ACTIVITY
Below is a block of entries; repeat exactly the lines starting at the line that contains "loses its evacuation" and ending at the line that contains "the skill's limit.", both included.

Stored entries

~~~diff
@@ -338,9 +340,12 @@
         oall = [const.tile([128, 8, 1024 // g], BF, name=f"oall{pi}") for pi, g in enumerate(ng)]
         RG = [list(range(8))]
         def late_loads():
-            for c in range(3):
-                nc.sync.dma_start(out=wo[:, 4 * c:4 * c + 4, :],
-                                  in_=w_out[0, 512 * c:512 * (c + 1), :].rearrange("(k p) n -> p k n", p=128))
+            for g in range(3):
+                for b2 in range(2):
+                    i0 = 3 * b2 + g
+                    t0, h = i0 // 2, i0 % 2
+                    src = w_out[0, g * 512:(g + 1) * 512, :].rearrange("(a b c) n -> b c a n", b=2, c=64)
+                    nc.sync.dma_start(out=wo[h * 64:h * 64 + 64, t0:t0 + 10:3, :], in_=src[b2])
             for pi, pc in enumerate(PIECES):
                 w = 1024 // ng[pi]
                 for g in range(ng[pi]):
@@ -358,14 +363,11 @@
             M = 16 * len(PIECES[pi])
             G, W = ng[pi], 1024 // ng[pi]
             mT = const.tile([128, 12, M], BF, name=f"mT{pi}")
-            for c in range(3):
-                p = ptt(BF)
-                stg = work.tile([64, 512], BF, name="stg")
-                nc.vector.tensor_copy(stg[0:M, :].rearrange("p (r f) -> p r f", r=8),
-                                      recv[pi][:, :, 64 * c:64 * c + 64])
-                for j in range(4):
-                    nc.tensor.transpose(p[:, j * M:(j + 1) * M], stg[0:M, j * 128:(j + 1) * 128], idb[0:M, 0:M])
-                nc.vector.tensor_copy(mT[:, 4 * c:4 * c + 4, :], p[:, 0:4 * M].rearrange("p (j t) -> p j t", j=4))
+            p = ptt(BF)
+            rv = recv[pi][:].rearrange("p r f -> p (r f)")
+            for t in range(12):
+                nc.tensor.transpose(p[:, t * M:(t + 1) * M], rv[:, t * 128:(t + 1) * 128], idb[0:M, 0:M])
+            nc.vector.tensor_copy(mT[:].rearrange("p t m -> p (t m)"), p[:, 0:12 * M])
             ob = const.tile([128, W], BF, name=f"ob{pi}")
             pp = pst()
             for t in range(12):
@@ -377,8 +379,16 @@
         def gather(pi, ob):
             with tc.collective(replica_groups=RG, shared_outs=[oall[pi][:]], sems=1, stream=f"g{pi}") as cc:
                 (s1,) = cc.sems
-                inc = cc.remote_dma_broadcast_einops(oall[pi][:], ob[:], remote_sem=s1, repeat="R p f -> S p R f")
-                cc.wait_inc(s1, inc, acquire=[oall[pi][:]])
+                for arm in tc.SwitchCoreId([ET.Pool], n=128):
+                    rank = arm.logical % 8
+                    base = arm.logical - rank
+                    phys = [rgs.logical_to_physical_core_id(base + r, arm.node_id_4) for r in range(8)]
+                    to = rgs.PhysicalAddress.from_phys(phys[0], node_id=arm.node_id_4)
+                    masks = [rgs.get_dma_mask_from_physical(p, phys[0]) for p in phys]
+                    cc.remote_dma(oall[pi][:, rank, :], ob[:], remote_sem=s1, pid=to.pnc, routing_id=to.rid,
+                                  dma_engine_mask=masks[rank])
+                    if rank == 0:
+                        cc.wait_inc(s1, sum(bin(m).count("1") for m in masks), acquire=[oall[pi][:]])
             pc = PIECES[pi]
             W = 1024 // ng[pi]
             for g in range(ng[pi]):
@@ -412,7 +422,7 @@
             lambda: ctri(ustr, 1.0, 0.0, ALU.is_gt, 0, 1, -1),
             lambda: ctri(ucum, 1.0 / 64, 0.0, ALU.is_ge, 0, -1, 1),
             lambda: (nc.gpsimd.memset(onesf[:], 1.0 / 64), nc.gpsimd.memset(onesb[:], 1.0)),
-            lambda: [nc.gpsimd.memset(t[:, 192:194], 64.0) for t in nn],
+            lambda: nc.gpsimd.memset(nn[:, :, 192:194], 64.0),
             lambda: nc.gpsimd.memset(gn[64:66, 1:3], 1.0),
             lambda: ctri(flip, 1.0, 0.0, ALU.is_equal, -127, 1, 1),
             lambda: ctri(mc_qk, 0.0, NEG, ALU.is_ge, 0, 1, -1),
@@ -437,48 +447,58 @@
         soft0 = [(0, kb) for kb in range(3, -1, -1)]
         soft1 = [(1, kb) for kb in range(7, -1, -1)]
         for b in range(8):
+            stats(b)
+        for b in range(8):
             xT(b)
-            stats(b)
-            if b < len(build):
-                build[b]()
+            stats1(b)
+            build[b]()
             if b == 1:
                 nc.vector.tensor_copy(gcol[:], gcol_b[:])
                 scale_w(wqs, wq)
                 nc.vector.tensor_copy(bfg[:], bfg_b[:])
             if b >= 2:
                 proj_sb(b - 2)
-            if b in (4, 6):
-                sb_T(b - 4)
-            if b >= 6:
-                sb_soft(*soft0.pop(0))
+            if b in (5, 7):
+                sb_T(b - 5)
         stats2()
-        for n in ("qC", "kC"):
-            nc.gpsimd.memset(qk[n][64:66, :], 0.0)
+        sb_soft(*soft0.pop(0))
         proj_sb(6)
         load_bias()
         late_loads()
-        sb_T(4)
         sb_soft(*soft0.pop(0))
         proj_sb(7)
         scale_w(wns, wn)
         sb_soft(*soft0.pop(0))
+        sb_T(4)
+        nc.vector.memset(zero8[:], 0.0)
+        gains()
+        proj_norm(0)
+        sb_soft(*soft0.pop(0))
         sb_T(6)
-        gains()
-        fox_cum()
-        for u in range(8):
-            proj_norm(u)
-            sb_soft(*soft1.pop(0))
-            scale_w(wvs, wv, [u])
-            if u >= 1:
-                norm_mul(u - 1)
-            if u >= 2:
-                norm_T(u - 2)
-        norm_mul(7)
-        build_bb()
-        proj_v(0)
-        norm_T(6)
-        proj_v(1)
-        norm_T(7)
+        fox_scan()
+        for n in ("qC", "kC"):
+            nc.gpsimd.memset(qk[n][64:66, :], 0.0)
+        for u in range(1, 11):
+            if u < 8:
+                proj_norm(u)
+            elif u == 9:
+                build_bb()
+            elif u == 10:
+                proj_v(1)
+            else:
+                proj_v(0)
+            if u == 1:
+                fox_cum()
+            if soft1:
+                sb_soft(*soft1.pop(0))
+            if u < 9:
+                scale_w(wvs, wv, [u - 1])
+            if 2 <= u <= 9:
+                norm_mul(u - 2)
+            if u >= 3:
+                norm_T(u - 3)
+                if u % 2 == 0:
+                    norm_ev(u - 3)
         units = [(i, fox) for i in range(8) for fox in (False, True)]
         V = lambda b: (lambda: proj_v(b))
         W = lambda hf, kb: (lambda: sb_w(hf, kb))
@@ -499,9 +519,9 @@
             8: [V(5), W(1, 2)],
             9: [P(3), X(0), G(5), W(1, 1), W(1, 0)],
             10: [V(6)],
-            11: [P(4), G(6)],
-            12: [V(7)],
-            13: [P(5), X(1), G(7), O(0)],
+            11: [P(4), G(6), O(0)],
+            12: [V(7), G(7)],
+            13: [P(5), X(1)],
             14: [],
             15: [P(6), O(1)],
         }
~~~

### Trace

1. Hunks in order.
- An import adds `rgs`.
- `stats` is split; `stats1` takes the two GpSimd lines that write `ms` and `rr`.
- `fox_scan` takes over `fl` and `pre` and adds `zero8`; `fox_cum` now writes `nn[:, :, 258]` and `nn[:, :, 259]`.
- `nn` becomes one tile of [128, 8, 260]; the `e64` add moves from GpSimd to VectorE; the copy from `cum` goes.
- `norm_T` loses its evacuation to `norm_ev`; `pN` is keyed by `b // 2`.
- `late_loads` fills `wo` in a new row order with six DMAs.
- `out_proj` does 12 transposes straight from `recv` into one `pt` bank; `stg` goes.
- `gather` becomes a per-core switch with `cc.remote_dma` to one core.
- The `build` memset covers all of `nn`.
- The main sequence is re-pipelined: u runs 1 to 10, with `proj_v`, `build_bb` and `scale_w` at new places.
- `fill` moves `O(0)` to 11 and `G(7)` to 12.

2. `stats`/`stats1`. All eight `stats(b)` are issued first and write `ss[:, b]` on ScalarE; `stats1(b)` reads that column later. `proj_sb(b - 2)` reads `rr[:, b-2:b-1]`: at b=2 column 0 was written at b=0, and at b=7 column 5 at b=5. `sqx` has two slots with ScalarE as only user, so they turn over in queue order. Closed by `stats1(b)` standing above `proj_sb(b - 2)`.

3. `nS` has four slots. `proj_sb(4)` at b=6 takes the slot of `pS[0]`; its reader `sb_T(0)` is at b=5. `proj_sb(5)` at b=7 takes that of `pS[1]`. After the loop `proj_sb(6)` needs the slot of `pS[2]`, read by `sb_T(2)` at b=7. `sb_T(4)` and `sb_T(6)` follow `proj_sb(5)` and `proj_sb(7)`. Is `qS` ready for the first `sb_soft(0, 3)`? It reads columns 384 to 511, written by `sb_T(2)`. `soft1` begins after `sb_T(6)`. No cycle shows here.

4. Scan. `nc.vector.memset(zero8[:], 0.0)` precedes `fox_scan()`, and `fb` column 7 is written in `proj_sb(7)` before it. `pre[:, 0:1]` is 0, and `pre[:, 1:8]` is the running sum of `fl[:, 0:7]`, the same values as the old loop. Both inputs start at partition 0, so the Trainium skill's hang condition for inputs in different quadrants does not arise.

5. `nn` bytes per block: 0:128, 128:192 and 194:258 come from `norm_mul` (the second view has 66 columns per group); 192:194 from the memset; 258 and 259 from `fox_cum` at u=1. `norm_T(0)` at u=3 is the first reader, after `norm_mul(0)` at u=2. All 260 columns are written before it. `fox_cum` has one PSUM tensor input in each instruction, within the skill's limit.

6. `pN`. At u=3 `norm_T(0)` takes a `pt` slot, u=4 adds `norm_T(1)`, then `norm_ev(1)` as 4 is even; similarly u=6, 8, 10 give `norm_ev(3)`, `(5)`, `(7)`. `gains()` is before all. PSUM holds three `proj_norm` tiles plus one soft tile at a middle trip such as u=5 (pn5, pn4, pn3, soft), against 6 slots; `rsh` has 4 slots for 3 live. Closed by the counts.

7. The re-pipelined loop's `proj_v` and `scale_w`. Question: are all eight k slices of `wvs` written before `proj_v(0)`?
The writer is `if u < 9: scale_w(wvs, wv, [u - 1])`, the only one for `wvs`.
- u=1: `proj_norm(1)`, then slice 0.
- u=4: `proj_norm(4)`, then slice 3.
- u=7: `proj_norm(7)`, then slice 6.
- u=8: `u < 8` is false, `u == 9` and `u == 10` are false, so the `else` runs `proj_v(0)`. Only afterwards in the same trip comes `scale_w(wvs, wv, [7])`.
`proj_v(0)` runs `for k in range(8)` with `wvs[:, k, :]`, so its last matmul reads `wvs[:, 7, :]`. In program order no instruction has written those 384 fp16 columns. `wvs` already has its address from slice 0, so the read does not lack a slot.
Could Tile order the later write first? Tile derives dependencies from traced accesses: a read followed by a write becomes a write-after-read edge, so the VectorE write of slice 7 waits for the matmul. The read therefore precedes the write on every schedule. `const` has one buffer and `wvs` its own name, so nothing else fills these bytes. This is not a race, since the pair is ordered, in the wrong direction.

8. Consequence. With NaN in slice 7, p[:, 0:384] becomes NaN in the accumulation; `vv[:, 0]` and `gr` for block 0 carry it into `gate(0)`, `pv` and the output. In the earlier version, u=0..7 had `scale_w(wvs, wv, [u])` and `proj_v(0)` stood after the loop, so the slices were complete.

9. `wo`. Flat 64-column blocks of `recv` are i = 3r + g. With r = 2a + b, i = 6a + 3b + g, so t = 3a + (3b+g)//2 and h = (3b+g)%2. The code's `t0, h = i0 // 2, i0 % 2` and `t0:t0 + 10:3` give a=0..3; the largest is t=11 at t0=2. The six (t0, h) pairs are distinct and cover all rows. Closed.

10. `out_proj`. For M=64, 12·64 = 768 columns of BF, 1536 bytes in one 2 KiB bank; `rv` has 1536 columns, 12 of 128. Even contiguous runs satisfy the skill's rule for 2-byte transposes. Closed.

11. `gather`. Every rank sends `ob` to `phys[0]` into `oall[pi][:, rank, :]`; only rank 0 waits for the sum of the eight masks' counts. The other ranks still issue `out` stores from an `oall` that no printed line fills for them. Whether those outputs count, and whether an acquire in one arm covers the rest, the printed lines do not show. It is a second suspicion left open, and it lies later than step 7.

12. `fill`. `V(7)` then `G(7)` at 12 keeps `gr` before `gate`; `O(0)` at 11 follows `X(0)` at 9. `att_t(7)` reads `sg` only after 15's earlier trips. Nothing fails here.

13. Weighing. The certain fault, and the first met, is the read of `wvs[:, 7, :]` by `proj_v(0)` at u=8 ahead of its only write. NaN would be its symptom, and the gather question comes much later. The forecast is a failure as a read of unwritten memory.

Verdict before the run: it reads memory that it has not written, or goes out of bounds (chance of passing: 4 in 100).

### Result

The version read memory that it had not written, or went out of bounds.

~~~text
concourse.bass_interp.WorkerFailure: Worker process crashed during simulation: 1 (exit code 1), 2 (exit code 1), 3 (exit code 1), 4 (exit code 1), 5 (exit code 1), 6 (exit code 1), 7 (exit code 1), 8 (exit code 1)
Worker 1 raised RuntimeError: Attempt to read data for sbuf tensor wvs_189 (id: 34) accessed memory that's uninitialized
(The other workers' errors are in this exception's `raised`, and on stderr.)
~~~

SOLUTION TO THIS PROBLEM
- `norm_T` loses its evacuation to `norm_ev`; `pN` is keyed by `b // 2`.
- `late_loads` fills `wo` in a new row order with six DMAs.
- `out_proj` does 12 transposes straight from `recv` into one `pt` bank; `stg` goes.
- `gather` becomes a per-core switch with `cc.remote_dma` to one core.
- The `build` memset covers all of `nn`.
- The main sequence is re-pipelined: u runs 1 to 10, with `proj_v`, `build_bb` and `scale_w` at new places.
- `fill` moves `O(0)` to 11 and `G(7)` to 12.

2. `stats`/`stats1`. All eight `stats(b)` are issued first and write `ss[:, b]` on ScalarE; `stats1(b)` reads that column later. `proj_sb(b - 2)` reads `rr[:, b-2:b-1]`: at b=2 column 0 was written at b=0, and at b=7 column 5 at b=5. `sqx` has two slots with ScalarE as only user, so they turn over in queue order. Closed by `stats1(b)` standing above `proj_sb(b - 2)`.

3. `nS` has four slots. `proj_sb(4)` at b=6 takes the slot of `pS[0]`; its reader `sb_T(0)` is at b=5. `proj_sb(5)` at b=7 takes that of `pS[1]`. After the loop `proj_sb(6)` needs the slot of `pS[2]`, read by `sb_T(2)` at b=7. `sb_T(4)` and `sb_T(6)` follow `proj_sb(5)` and `proj_sb(7)`. Is `qS` ready for the first `sb_soft(0, 3)`? It reads columns 384 to 511, written by `sb_T(2)`. `soft1` begins after `sb_T(6)`. No cycle shows here.

4. Scan. `nc.vector.memset(zero8[:], 0.0)` precedes `fox_scan()`, and `fb` column 7 is written in `proj_sb(7)` before it. `pre[:, 0:1]` is 0, and `pre[:, 1:8]` is the running sum of `fl[:, 0:7]`, the same values as the old loop. Both inputs start at partition 0, so the Trainium skill's hang condition for inputs in different quadrants does not arise.

5. `nn` bytes per block: 0:128, 128:192 and 194:258 come from `norm_mul` (the second view has 66 columns per group); 192:194 from the memset; 258 and 259 from `fox_cum` at u=1. `norm_T(0)` at u=3 is the first reader, after `norm_mul(0)` at u=2. All 260 columns are written before it. `fox_cum` has one PSUM tensor input in each instruction, within the skill's limit.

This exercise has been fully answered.